DATASET EXTRACT
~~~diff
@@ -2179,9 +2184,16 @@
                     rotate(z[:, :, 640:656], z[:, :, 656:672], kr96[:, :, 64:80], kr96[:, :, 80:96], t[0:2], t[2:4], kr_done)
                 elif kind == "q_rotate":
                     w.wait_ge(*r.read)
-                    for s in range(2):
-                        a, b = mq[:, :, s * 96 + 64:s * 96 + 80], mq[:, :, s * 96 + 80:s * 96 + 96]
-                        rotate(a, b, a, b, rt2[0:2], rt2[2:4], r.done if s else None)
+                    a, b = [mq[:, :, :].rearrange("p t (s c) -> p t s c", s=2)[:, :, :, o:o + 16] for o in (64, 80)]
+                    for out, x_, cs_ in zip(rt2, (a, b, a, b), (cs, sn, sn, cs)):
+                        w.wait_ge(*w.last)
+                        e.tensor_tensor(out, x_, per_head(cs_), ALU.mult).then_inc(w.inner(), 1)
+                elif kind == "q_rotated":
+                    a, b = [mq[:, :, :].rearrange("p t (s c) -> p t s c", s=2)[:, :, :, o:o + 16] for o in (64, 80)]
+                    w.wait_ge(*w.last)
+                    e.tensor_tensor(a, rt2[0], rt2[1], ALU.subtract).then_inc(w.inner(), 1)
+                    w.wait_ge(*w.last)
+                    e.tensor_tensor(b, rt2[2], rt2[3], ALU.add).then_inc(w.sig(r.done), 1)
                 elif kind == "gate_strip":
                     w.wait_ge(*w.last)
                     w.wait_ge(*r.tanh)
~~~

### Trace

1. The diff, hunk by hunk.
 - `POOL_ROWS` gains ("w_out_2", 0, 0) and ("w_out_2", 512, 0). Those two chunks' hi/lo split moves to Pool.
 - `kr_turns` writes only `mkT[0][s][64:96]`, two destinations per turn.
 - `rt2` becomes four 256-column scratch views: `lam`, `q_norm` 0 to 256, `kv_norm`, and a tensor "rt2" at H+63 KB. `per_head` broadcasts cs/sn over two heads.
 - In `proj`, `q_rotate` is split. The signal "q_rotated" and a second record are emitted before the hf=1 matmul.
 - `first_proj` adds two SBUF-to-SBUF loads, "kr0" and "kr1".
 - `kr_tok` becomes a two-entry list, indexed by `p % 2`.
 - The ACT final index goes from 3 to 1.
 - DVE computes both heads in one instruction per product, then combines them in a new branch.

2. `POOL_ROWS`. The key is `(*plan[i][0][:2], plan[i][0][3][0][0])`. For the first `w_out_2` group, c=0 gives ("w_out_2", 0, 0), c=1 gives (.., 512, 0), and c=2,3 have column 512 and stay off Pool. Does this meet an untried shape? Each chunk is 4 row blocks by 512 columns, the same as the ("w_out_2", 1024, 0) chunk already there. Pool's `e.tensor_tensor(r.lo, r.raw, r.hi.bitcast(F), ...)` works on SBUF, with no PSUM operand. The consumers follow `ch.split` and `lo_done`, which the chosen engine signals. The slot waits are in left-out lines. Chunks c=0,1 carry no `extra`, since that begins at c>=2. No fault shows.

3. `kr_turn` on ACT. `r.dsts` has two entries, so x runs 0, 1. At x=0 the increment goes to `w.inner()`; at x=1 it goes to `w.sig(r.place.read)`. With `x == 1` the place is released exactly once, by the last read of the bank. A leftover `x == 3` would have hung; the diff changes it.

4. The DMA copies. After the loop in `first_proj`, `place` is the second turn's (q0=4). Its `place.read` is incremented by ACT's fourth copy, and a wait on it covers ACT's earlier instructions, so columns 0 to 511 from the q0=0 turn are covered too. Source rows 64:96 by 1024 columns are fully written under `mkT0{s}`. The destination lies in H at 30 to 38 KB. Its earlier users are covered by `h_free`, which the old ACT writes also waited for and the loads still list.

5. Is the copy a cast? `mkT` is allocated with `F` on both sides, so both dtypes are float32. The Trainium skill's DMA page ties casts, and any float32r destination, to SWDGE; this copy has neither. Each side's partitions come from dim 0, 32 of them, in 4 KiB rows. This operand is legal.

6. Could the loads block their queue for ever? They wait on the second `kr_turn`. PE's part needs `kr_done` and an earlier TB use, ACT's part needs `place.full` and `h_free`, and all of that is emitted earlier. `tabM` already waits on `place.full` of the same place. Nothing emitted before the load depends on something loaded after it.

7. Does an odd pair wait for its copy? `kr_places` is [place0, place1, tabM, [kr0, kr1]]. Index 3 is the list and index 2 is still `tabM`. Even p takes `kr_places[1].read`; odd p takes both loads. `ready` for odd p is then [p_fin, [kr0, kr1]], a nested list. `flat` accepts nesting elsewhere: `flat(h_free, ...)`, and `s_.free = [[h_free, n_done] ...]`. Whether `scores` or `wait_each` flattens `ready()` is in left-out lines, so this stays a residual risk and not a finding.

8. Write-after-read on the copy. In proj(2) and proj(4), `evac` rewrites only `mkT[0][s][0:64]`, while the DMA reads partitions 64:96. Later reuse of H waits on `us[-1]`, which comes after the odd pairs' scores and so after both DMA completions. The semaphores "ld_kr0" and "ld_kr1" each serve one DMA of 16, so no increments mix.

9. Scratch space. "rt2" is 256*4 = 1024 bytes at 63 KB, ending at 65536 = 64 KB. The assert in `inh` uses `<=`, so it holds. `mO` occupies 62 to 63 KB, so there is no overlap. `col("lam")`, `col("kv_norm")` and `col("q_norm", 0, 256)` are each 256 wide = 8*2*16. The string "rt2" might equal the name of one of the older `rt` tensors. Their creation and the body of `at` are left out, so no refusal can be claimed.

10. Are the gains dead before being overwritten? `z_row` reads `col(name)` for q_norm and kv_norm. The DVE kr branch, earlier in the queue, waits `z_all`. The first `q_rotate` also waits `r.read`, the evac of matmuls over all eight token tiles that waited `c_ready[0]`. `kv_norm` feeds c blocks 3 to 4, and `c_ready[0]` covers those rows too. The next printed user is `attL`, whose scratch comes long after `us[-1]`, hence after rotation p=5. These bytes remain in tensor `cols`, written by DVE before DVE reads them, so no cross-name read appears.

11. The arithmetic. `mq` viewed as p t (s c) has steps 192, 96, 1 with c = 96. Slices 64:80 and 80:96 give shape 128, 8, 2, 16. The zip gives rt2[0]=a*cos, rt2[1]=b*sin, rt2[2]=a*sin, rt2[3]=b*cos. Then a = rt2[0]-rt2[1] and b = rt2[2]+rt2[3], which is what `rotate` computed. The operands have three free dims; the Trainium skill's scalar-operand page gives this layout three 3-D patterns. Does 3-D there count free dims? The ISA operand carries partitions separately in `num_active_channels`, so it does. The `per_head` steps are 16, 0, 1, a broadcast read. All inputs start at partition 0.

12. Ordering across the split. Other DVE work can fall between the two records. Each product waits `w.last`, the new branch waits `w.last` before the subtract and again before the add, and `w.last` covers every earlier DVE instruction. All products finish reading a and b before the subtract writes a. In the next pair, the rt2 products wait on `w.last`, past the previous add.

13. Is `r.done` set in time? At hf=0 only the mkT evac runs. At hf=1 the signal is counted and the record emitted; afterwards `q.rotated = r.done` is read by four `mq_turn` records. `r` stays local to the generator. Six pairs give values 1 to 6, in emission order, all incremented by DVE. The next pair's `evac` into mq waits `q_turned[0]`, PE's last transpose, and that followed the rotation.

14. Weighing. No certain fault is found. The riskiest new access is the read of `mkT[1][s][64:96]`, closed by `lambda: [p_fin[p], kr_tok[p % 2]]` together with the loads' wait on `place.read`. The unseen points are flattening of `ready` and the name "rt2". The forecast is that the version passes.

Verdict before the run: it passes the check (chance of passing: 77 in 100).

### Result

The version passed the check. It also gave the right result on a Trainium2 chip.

WHAT IS BEING ASKED
Restate the data above exactly, keeping each word as it stands.

RESULT BELOW
~~~diff
@@ -2179,9 +2184,16 @@
                     rotate(z[:, :, 640:656], z[:, :, 656:672], kr96[:, :, 64:80], kr96[:, :, 80:96], t[0:2], t[2:4], kr_done)
                 elif kind == "q_rotate":
                     w.wait_ge(*r.read)
-                    for s in range(2):
-                        a, b = mq[:, :, s * 96 + 64:s * 96 + 80], mq[:, :, s * 96 + 80:s * 96 + 96]
-                        rotate(a, b, a, b, rt2[0:2], rt2[2:4], r.done if s else None)
+                    a, b = [mq[:, :, :].rearrange("p t (s c) -> p t s c", s=2)[:, :, :, o:o + 16] for o in (64, 80)]
+                    for out, x_, cs_ in zip(rt2, (a, b, a, b), (cs, sn, sn, cs)):
+                        w.wait_ge(*w.last)
+                        e.tensor_tensor(out, x_, per_head(cs_), ALU.mult).then_inc(w.inner(), 1)
+                elif kind == "q_rotated":
+                    a, b = [mq[:, :, :].rearrange("p t (s c) -> p t s c", s=2)[:, :, :, o:o + 16] for o in (64, 80)]
+                    w.wait_ge(*w.last)
+                    e.tensor_tensor(a, rt2[0], rt2[1], ALU.subtract).then_inc(w.inner(), 1)
+                    w.wait_ge(*w.last)
+                    e.tensor_tensor(b, rt2[2], rt2[3], ALU.add).then_inc(w.sig(r.done), 1)
                 elif kind == "gate_strip":
                     w.wait_ge(*w.last)
                     w.wait_ge(*r.tanh)
~~~

### Trace

1. The diff, hunk by hunk.
 - `POOL_ROWS` gains ("w_out_2", 0, 0) and ("w_out_2", 512, 0). Those two chunks' hi/lo split moves to Pool.
 - `kr_turns` writes only `mkT[0][s][64:96]`, two destinations per turn.
 - `rt2` becomes four 256-column scratch views: `lam`, `q_norm` 0 to 256, `kv_norm`, and a tensor "rt2" at H+63 KB. `per_head` broadcasts cs/sn over two heads.
 - In `proj`, `q_rotate` is split. The signal "q_rotated" and a second record are emitted before the hf=1 matmul.
 - `first_proj` adds two SBUF-to-SBUF loads, "kr0" and "kr1".
 - `kr_tok` becomes a two-entry list, indexed by `p % 2`.
 - The ACT final index goes from 3 to 1.
 - DVE computes both heads in one instruction per product, then combines them in a new branch.

2. `POOL_ROWS`. The key is `(*plan[i][0][:2], plan[i][0][3][0][0])`. For the first `w_out_2` group, c=0 gives ("w_out_2", 0, 0), c=1 gives (.., 512, 0), and c=2,3 have column 512 and stay off Pool. Does this meet an untried shape? Each chunk is 4 row blocks by 512 columns, the same as the ("w_out_2", 1024, 0) chunk already there. Pool's `e.tensor_tensor(r.lo, r.raw, r.hi.bitcast(F), ...)` works on SBUF, with no PSUM operand. The consumers follow `ch.split` and `lo_done`, which the chosen engine signals. The slot waits are in left-out lines. Chunks c=0,1 carry no `extra`, since that begins at c>=2. No fault shows.

3. `kr_turn` on ACT. `r.dsts` has two entries, so x runs 0, 1. At x=0 the increment goes to `w.inner()`; at x=1 it goes to `w.sig(r.place.read)`. With `x == 1` the place is released exactly once, by the last read of the bank. A leftover `x == 3` would have hung; the diff changes it.

4. The DMA copies. After the loop in `first_proj`, `place` is the second turn's (q0=4). Its `place.read` is incremented by ACT's fourth copy, and a wait on it covers ACT's earlier instructions, so columns 0 to 511 from the q0=0 turn are covered too. Source rows 64:96 by 1024 columns are fully written under `mkT0{s}`. The destination lies in H at 30 to 38 KB. Its earlier users are covered by `h_free`, which the old ACT writes also waited for and the loads still list.

5. Is the copy a cast? `mkT` is allocated with `F` on both sides, so both dtypes are float32. The Trainium skill's DMA page ties casts, and any float32r destination, to SWDGE; this copy has neither. Each side's partitions come from dim 0, 32 of them, in 4 KiB rows. This operand is legal.

6. Could the loads block their queue for ever? They wait on the second `kr_turn`. PE's part needs `kr_done` and an earlier TB use, ACT's part needs `place.full` and `h_free`, and all of that is emitted earlier. `tabM` already waits on `place.full` of the same place. Nothing emitted before the load depends on something loaded after it.

7. Does an odd pair wait for its copy? `kr_places` is [place0, place1, tabM, [kr0, kr1]]. Index 3 is the list and index 2 is still `tabM`. Even p takes `kr_places[1].read`; odd p takes both loads. `ready` for odd p is then [p_fin, [kr0, kr1]], a nested list. `flat` accepts nesting elsewhere: `flat(h_free, ...)`, and `s_.free = [[h_free, n_done] ...]`. Whether `scores` or `wait_each` flattens `ready()` is in left-out lines, so this stays a residual risk and not a finding.

8. Write-after-read on the copy. In proj(2) and proj(4), `evac` rewrites only `mkT[0][s][0:64]`, while the DMA reads partitions 64:96. Later reuse of H waits on `us[-1]`, which comes after the odd pairs' scores and so after both DMA completions. The semaphores "ld_kr0" and "ld_kr1" each serve one DMA of 16, so no increments mix.

9. Scratch space. "rt2" is 256*4 = 1024 bytes at 63 KB, ending at 65536 = 64 KB. The assert in `inh` uses `<=`, so it holds. `mO` occupies 62 to 63 KB, so there is no overlap. `col("lam")`, `col("kv_norm")` and `col("q_norm", 0, 256)` are each 256 wide = 8*2*16. The string "rt2" might equal the name of one of the older `rt` tensors. Their creation and the body of `at` are left out, so no refusal can be claimed.

10. Are the gains dead before being overwritten? `z_row` reads `col(name)` for q_norm and kv_norm. The DVE kr branch, earlier in the queue, waits `z_all`. The first `q_rotate` also waits `r.read`, the evac of matmuls over all eight token tiles that waited `c_ready[0]`. `kv_norm` feeds c blocks 3 to 4, and `c_ready[0]` covers those rows too. The next printed user is `attL`, whose scratch comes long after `us[-1]`, hence after rotation p=5. These bytes remain in tensor `cols`, written by DVE before DVE reads them, so no cross-name read appears.

11. The arithmetic. `mq` viewed as p t (s c) has steps 192, 96, 1 with c = 96. Slices 64:80 and 80:96 give shape 128, 8, 2, 16. The zip gives rt2[0]=a*cos, rt2[1]=b*sin, rt2[2]=a*sin, rt2[3]=b*cos. Then a = rt2[0]-rt2[1] and b = rt2[2]+rt2[3], which is what `rotate` computed. The operands have three free dims; the Trainium skill's scalar-operand page gives this layout three 3-D patterns. Does 3-D there count free dims? The ISA operand carries partitions separately in `num_active_channels`, so it does. The `per_head` steps are 16, 0, 1, a broadcast read. All inputs start at partition 0.

12. Ordering across the split. Other DVE work can fall between the two records. Each product waits `w.last`, the new branch waits `w.last` before the subtract and again before the add, and `w.last` covers every earlier DVE instruction. All products finish reading a and b before the subtract writes a. In the next pair, the rt2 products wait on `w.last`, past the previous add.

13. Is `r.done` set in time? At hf=0 only the mkT evac runs. At hf=1 the signal is counted and the record emitted; afterwards `q.rotated = r.done` is read by four `mq_turn` records. `r` stays local to the generator. Six pairs give values 1 to 6, in emission order, all incremented by DVE. The next pair's `evac` into mq waits `q_turned[0]`, PE's last transpose, and that followed the rotation.

14. Weighing. No certain fault is found. The riskiest new access is the read of `mkT[1][s][64:96]`, closed by `lambda: [p_fin[p], kr_tok[p % 2]]` together with the loads' wait on `place.read`. The unseen points are flattening of `ready` and the name "rt2". The forecast is that the version passes.

Verdict before the run: it passes the check (chance of passing: 77 in 100).

### Result

The version passed the check. It also gave the right result on a Trainium2 chip.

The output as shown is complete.